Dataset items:
#####

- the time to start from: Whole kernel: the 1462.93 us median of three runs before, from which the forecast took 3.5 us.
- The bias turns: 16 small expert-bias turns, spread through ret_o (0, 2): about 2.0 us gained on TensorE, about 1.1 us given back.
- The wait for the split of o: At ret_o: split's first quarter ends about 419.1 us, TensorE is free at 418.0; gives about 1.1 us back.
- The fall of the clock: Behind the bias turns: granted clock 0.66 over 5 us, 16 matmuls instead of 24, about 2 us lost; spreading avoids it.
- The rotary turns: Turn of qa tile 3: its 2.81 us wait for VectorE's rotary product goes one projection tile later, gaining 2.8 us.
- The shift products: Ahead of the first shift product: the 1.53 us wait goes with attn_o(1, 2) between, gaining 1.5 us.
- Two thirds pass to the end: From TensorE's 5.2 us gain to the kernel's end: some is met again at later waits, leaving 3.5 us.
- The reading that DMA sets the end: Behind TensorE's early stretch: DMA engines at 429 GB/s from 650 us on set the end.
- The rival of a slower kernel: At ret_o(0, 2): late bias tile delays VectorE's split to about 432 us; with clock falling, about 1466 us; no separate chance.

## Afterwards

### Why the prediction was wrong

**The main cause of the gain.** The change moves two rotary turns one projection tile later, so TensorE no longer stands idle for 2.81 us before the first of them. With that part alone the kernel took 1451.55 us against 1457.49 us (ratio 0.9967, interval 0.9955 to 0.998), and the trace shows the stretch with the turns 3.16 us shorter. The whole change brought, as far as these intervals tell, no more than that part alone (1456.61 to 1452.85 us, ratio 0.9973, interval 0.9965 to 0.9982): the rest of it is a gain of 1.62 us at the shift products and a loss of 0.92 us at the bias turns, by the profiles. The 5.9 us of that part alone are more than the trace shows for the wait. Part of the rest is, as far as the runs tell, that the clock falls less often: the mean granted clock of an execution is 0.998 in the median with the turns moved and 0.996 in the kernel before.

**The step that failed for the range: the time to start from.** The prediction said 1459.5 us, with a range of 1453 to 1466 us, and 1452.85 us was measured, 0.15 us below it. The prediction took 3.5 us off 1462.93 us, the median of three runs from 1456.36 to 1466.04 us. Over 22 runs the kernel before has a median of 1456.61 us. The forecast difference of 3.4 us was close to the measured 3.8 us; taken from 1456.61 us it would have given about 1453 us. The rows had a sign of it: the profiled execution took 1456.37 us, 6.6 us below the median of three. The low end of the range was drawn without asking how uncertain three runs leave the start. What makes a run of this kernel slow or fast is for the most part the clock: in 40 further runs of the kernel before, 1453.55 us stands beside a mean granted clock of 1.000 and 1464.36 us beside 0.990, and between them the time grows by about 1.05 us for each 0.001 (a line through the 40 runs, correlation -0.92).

#####

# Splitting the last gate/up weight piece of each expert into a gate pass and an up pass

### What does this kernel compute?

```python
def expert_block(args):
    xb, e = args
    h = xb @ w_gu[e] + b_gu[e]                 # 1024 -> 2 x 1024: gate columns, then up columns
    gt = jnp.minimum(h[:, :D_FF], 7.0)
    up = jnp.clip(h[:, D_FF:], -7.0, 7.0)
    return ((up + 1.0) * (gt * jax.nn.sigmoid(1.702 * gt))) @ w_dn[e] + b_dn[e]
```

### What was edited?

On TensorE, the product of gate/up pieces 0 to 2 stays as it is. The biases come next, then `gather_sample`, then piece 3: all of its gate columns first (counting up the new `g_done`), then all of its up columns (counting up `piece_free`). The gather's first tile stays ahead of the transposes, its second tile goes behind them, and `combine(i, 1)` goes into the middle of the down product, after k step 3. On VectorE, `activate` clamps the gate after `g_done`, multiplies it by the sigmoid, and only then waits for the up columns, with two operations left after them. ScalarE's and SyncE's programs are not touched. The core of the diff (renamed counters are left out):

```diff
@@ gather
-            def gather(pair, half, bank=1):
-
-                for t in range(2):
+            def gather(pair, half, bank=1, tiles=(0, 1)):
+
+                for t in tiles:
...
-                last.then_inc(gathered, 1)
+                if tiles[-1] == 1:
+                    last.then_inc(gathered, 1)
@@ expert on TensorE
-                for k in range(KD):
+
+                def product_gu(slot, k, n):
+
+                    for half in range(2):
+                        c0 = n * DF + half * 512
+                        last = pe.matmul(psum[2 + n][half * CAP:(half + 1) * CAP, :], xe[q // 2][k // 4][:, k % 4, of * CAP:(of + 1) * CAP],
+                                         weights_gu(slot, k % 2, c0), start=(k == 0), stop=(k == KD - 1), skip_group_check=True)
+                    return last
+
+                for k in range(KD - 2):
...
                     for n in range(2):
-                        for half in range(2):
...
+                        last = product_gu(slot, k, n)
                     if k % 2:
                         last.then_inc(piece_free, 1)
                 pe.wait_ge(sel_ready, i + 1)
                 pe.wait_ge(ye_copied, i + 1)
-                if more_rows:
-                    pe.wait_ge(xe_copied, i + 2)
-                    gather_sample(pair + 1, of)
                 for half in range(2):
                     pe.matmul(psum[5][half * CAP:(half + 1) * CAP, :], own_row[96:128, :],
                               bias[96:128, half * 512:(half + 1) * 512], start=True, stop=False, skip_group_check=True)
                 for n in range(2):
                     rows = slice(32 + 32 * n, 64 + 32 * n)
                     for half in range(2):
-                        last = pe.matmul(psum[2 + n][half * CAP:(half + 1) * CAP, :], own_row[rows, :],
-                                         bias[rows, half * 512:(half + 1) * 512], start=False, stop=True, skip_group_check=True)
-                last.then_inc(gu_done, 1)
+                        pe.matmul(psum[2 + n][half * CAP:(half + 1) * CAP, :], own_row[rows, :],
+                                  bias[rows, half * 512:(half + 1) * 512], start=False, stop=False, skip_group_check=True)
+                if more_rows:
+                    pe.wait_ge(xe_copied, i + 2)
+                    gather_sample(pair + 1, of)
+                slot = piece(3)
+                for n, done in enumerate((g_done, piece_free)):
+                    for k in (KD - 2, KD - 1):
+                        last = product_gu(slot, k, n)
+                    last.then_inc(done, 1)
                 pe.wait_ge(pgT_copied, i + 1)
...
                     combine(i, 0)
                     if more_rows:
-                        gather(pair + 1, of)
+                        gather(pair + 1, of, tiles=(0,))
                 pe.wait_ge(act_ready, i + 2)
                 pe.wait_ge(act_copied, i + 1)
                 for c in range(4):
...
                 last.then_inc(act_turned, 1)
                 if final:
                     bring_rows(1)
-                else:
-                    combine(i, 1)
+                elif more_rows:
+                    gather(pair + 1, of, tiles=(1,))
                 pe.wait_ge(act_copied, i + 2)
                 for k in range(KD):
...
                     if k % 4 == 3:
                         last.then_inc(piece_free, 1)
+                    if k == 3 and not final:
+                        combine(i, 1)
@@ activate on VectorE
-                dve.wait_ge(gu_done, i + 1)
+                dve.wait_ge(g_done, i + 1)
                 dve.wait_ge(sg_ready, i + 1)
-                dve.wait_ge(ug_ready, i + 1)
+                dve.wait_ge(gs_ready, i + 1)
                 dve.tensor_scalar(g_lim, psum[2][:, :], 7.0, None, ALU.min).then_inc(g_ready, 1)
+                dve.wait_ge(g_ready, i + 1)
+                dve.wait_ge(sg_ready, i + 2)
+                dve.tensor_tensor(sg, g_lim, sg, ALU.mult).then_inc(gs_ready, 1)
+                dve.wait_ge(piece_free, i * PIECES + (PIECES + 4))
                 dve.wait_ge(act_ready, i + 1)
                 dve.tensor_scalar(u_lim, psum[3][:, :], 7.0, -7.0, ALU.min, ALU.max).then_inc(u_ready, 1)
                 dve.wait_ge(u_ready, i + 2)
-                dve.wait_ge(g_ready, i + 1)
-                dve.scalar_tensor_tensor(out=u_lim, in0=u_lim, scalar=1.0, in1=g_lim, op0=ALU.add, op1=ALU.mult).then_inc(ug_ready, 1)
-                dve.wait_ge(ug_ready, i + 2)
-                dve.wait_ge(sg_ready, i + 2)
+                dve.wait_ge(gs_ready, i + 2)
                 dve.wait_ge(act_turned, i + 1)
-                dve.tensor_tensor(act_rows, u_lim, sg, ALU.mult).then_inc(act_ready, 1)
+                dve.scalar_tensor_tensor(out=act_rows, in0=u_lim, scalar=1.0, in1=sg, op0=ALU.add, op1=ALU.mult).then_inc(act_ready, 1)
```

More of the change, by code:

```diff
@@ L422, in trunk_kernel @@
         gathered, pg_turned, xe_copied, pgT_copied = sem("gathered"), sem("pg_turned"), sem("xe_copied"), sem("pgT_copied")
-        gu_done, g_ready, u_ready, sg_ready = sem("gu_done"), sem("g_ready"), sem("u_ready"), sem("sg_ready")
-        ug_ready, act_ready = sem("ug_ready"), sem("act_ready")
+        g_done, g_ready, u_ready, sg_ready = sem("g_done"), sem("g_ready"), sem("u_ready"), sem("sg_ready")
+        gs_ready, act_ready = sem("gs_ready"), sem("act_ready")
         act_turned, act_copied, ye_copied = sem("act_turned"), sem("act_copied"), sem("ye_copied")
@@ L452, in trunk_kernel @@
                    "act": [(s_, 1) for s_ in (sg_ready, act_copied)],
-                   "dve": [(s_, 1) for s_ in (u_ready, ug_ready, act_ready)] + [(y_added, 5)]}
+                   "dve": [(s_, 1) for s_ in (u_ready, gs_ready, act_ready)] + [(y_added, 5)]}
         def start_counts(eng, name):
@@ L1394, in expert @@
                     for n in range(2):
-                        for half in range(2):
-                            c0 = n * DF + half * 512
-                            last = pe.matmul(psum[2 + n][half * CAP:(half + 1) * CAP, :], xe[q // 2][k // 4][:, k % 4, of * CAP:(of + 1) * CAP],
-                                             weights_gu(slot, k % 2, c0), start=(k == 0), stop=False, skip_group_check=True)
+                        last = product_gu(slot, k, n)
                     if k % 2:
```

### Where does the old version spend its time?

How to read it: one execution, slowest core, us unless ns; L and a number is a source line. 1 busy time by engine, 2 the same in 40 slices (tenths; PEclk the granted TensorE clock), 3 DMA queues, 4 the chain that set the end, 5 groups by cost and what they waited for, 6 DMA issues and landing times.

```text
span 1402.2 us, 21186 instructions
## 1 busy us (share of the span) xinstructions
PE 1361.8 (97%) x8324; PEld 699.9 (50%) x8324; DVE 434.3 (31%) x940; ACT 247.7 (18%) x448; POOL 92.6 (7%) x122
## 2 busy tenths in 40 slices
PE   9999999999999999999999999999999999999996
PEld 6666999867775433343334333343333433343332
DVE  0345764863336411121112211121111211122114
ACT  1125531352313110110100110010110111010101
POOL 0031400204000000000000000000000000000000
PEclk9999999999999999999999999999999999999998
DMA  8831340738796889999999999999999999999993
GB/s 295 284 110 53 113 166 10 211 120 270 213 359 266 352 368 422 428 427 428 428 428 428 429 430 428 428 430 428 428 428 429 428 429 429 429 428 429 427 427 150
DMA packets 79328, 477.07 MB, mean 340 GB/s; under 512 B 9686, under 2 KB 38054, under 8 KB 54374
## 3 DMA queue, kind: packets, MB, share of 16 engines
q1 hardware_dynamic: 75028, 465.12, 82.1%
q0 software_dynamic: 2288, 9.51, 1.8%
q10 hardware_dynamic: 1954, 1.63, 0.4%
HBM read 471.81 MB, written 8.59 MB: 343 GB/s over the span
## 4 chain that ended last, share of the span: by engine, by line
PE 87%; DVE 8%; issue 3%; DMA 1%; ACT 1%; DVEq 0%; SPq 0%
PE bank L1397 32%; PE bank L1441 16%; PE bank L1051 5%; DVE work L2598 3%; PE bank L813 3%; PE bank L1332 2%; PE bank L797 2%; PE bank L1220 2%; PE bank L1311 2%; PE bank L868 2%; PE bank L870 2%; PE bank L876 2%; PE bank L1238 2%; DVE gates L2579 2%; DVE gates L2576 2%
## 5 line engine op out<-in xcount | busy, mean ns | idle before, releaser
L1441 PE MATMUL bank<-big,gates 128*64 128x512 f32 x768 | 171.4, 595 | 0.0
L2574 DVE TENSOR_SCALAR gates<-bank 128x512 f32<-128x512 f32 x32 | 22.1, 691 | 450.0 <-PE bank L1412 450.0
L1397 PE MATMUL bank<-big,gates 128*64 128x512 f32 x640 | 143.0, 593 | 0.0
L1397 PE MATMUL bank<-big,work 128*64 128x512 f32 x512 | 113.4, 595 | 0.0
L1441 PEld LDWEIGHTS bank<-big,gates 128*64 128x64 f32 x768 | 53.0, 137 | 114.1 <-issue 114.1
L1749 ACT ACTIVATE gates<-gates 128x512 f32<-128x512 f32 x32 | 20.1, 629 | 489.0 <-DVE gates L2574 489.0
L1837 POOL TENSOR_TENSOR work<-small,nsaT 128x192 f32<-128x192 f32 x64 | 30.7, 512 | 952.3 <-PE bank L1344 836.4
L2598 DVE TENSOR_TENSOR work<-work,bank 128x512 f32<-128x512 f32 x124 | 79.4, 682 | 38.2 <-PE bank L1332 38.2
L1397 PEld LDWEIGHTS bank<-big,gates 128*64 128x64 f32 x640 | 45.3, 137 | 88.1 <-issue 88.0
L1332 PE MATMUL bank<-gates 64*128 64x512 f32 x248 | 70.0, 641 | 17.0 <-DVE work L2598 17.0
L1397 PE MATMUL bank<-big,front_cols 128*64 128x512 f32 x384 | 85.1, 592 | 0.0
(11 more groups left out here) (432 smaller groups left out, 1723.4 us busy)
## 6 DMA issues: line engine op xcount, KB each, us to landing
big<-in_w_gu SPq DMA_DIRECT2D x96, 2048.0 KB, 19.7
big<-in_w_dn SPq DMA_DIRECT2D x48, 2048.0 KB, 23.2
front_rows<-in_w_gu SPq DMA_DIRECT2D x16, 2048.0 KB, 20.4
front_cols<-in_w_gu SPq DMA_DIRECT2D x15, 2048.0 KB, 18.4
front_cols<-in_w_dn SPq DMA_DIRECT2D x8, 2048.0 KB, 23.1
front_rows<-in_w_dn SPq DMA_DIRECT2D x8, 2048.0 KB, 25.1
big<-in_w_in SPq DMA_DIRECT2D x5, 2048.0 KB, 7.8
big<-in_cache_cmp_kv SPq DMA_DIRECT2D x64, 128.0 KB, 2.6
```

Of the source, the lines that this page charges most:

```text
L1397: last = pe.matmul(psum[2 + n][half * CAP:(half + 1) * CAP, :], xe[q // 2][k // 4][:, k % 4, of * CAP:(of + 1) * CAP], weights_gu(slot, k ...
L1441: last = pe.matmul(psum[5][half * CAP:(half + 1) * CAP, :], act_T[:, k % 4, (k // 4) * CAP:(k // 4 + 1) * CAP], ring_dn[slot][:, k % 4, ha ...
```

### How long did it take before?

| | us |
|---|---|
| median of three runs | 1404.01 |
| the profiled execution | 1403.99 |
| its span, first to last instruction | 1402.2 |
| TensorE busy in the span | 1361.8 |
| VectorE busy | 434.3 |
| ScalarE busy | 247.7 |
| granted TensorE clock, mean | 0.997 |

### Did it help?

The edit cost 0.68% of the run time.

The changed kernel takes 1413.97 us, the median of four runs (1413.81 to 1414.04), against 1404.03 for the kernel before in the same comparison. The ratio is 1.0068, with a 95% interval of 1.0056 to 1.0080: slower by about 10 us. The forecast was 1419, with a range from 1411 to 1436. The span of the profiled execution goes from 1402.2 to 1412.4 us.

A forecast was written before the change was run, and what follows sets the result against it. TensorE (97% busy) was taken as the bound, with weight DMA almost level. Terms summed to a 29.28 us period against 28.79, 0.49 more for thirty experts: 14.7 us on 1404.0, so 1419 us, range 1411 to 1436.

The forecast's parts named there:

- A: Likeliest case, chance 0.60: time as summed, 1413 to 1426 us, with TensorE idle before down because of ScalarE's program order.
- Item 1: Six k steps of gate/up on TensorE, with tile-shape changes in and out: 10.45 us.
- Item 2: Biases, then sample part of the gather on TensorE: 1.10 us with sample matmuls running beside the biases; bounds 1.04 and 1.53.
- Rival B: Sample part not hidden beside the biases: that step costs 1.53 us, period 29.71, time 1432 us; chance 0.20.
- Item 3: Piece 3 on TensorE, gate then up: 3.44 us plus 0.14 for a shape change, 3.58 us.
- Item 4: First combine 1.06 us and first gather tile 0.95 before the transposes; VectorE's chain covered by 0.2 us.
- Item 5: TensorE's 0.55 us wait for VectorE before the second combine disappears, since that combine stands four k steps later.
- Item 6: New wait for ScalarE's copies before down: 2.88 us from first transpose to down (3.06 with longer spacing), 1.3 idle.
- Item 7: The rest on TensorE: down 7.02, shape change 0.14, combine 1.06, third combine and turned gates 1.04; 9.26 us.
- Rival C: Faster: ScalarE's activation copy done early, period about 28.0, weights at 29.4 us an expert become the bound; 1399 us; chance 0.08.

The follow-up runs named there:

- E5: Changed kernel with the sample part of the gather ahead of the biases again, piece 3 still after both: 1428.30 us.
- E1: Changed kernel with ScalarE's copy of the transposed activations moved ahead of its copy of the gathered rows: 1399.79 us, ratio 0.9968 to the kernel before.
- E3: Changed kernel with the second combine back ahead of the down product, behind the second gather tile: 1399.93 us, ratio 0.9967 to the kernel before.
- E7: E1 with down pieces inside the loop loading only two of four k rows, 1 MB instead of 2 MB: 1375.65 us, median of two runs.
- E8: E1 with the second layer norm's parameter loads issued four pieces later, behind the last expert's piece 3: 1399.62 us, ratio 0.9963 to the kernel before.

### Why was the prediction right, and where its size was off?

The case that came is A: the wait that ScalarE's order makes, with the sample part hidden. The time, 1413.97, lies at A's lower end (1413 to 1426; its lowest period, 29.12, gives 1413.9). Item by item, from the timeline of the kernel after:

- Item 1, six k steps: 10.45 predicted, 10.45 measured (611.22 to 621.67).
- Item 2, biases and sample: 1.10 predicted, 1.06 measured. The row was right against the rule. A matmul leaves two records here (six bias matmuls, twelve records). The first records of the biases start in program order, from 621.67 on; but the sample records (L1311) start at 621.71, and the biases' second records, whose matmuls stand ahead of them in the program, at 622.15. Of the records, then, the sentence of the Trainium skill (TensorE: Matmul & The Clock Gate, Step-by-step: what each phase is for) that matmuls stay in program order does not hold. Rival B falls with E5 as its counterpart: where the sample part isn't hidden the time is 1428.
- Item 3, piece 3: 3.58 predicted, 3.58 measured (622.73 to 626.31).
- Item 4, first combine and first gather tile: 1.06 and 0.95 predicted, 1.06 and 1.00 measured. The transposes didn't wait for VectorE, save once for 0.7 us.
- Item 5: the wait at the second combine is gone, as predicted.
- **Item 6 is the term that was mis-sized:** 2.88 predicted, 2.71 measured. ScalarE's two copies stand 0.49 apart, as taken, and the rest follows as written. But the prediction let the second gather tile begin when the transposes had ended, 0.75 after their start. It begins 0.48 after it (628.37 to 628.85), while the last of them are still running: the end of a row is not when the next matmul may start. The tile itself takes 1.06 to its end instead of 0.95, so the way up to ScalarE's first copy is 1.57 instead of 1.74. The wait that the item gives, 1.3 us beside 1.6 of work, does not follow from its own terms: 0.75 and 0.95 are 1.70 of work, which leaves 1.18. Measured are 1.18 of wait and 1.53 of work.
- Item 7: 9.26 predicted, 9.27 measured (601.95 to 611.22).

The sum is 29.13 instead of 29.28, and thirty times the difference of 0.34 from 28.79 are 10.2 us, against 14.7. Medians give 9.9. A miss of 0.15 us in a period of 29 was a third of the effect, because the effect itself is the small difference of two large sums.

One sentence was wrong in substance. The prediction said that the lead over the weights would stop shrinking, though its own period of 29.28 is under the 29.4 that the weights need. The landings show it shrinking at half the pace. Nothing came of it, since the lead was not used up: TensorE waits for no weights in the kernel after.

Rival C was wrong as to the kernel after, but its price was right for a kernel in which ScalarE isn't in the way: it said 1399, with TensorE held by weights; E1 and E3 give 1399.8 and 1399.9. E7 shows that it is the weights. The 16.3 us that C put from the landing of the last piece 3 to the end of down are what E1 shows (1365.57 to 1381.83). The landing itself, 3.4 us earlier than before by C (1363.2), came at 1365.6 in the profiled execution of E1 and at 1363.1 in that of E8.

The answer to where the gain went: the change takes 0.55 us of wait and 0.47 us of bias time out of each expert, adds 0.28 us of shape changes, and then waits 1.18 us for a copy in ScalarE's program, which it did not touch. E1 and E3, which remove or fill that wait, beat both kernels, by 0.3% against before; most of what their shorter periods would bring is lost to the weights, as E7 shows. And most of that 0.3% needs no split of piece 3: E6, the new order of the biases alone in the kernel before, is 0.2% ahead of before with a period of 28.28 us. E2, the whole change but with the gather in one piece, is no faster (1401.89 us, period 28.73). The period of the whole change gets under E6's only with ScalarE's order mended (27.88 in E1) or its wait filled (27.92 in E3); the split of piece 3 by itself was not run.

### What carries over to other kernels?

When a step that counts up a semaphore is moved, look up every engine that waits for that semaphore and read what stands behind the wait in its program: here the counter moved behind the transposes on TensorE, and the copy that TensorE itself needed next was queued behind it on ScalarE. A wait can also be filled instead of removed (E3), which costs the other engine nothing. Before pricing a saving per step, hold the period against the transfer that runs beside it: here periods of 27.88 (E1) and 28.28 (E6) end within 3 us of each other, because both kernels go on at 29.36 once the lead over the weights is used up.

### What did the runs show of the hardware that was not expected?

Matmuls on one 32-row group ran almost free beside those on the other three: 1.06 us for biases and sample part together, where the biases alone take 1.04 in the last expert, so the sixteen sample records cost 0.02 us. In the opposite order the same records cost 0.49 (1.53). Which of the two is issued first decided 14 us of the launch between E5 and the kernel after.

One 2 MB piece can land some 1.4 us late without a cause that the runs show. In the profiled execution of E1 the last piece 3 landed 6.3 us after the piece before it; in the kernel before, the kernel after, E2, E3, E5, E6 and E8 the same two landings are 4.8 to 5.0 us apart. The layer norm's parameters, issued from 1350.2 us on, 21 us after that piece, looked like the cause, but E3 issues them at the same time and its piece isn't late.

#####

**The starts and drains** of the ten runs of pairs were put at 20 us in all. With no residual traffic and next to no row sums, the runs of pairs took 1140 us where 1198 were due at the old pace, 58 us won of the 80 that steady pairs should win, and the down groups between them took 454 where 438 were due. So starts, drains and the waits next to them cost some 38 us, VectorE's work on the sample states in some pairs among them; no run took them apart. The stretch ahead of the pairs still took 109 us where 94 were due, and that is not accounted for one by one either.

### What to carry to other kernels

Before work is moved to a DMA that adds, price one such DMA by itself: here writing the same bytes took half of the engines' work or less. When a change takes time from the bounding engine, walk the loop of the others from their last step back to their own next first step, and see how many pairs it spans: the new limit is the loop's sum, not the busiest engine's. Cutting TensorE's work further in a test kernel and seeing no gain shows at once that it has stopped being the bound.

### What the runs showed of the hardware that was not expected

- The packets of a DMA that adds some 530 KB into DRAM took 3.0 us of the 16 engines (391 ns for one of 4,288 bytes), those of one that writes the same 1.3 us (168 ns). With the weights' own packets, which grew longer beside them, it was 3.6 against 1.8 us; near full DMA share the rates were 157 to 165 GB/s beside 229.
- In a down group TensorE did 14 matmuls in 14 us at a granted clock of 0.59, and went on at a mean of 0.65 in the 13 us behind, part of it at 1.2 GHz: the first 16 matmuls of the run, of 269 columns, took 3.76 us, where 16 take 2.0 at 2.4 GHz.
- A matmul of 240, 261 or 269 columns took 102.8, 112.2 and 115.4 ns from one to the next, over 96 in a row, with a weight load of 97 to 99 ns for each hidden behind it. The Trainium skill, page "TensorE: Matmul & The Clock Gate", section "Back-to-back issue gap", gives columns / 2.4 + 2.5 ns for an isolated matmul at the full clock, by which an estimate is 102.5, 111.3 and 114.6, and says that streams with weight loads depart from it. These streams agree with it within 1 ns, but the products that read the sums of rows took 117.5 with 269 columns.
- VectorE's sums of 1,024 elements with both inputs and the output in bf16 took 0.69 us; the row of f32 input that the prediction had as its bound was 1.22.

#####

Brief:
Only the lines above from the one with "- Item 1, six" up to and including the one with "- Item 5: the" should be repeated, exactly as written.

Reply to the exercise:
- Item 1, six k steps: 10.45 predicted, 10.45 measured (611.22 to 621.67).
- Item 2, biases and sample: 1.10 predicted, 1.06 measured. The row was right against the rule. A matmul leaves two records here (six bias matmuls, twelve records). The first records of the biases start in program order, from 621.67 on; but the sample records (L1311) start at 621.71, and the biases' second records, whose matmuls stand ahead of them in the program, at 622.15. Of the records, then, the sentence of the Trainium skill (TensorE: Matmul & The Clock Gate, Step-by-step: what each phase is for) that matmuls stay in program order does not hold. Rival B falls with E5 as its counterpart: where the sample part isn't hidden the time is 1428.
- Item 3, piece 3: 3.58 predicted, 3.58 measured (622.73 to 626.31).
- Item 4, first combine and first gather tile: 1.06 and 0.95 predicted, 1.06 and 1.00 measured. The transposes didn't wait for VectorE, save once for 0.7 us.
- Item 5: the wait at the second combine is gone, as predicted.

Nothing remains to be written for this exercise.